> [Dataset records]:
· · · · ·
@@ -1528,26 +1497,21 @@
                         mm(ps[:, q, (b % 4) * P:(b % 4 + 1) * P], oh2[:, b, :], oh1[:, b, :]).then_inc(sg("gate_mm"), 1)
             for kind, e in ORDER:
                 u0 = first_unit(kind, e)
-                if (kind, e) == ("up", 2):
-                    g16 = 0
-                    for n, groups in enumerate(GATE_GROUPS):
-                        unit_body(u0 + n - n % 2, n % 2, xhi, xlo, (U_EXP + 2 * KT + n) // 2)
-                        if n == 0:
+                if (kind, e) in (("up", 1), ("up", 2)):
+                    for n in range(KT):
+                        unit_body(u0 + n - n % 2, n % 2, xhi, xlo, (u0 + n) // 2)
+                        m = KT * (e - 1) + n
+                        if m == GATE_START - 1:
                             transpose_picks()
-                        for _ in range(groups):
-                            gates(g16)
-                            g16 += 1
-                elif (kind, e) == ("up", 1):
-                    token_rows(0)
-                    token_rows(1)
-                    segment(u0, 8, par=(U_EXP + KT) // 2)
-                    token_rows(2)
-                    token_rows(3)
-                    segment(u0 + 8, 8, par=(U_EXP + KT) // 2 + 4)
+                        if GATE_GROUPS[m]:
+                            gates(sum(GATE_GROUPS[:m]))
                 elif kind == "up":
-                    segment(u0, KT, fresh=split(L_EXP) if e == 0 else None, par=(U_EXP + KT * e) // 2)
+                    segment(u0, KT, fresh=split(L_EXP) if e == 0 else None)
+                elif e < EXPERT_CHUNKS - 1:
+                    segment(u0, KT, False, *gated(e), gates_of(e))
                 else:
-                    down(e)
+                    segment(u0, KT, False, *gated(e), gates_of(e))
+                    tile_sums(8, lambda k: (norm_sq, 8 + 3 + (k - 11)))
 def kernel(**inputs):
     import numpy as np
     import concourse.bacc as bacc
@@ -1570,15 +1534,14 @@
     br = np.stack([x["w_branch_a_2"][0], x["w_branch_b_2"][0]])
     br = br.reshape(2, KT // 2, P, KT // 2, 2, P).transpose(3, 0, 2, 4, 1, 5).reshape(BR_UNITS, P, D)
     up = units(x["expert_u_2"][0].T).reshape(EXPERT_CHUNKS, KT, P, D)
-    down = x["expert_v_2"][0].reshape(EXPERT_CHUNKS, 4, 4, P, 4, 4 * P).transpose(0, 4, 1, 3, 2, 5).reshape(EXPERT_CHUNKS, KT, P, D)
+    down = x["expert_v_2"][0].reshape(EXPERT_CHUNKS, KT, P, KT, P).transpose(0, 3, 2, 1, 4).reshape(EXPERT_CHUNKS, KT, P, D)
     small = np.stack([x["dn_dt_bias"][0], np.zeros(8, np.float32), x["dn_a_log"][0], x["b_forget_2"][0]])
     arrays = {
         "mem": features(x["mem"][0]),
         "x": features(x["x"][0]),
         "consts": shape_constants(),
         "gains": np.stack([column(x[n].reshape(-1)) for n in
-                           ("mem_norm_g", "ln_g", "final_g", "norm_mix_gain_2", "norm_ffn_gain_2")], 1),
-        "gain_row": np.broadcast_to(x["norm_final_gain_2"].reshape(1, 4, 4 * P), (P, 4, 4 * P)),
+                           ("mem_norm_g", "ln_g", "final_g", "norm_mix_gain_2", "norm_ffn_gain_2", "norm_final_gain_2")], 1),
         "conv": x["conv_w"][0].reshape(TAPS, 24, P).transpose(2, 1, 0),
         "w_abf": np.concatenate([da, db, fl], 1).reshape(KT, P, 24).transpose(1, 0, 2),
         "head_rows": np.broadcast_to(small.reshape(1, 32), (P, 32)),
· · · · ·
Your reply should repeat the entries above in full, with every character intact.

@@ -1528,26 +1497,21 @@
                         mm(ps[:, q, (b % 4) * P:(b % 4 + 1) * P], oh2[:, b, :], oh1[:, b, :]).then_inc(sg("gate_mm"), 1)
             for kind, e in ORDER:
                 u0 = first_unit(kind, e)
-                if (kind, e) == ("up", 2):
-                    g16 = 0
-                    for n, groups in enumerate(GATE_GROUPS):
-                        unit_body(u0 + n - n % 2, n % 2, xhi, xlo, (U_EXP + 2 * KT + n) // 2)
-                        if n == 0:
+                if (kind, e) in (("up", 1), ("up", 2)):
+                    for n in range(KT):
+                        unit_body(u0 + n - n % 2, n % 2, xhi, xlo, (u0 + n) // 2)
+                        m = KT * (e - 1) + n
+                        if m == GATE_START - 1:
                             transpose_picks()
-                        for _ in range(groups):
-                            gates(g16)
-                            g16 += 1
-                elif (kind, e) == ("up", 1):
-                    token_rows(0)
-                    token_rows(1)
-                    segment(u0, 8, par=(U_EXP + KT) // 2)
-                    token_rows(2)
-                    token_rows(3)
-                    segment(u0 + 8, 8, par=(U_EXP + KT) // 2 + 4)
+                        if GATE_GROUPS[m]:
+                            gates(sum(GATE_GROUPS[:m]))
                 elif kind == "up":
-                    segment(u0, KT, fresh=split(L_EXP) if e == 0 else None, par=(U_EXP + KT * e) // 2)
+                    segment(u0, KT, fresh=split(L_EXP) if e == 0 else None)
+                elif e < EXPERT_CHUNKS - 1:
+                    segment(u0, KT, False, *gated(e), gates_of(e))
                 else:
-                    down(e)
+                    segment(u0, KT, False, *gated(e), gates_of(e))
+                    tile_sums(8, lambda k: (norm_sq, 8 + 3 + (k - 11)))
 def kernel(**inputs):
     import numpy as np
     import concourse.bacc as bacc
@@ -1570,15 +1534,14 @@
     br = np.stack([x["w_branch_a_2"][0], x["w_branch_b_2"][0]])
     br = br.reshape(2, KT // 2, P, KT // 2, 2, P).transpose(3, 0, 2, 4, 1, 5).reshape(BR_UNITS, P, D)
     up = units(x["expert_u_2"][0].T).reshape(EXPERT_CHUNKS, KT, P, D)
-    down = x["expert_v_2"][0].reshape(EXPERT_CHUNKS, 4, 4, P, 4, 4 * P).transpose(0, 4, 1, 3, 2, 5).reshape(EXPERT_CHUNKS, KT, P, D)
+    down = x["expert_v_2"][0].reshape(EXPERT_CHUNKS, KT, P, KT, P).transpose(0, 3, 2, 1, 4).reshape(EXPERT_CHUNKS, KT, P, D)
     small = np.stack([x["dn_dt_bias"][0], np.zeros(8, np.float32), x["dn_a_log"][0], x["b_forget_2"][0]])
     arrays = {
         "mem": features(x["mem"][0]),
         "x": features(x["x"][0]),
         "consts": shape_constants(),
         "gains": np.stack([column(x[n].reshape(-1)) for n in
-                           ("mem_norm_g", "ln_g", "final_g", "norm_mix_gain_2", "norm_ffn_gain_2")], 1),
-        "gain_row": np.broadcast_to(x["norm_final_gain_2"].reshape(1, 4, 4 * P), (P, 4, 4 * P)),
+                           ("mem_norm_g", "ln_g", "final_g", "norm_mix_gain_2", "norm_ffn_gain_2", "norm_final_gain_2")], 1),
         "conv": x["conv_w"][0].reshape(TAPS, 24, P).transpose(2, 1, 0),
         "w_abf": np.concatenate([da, db, fl], 1).reshape(KT, P, 24).transpose(1, 0, 2),
         "head_rows": np.broadcast_to(small.reshape(1, 32), (P, 32)),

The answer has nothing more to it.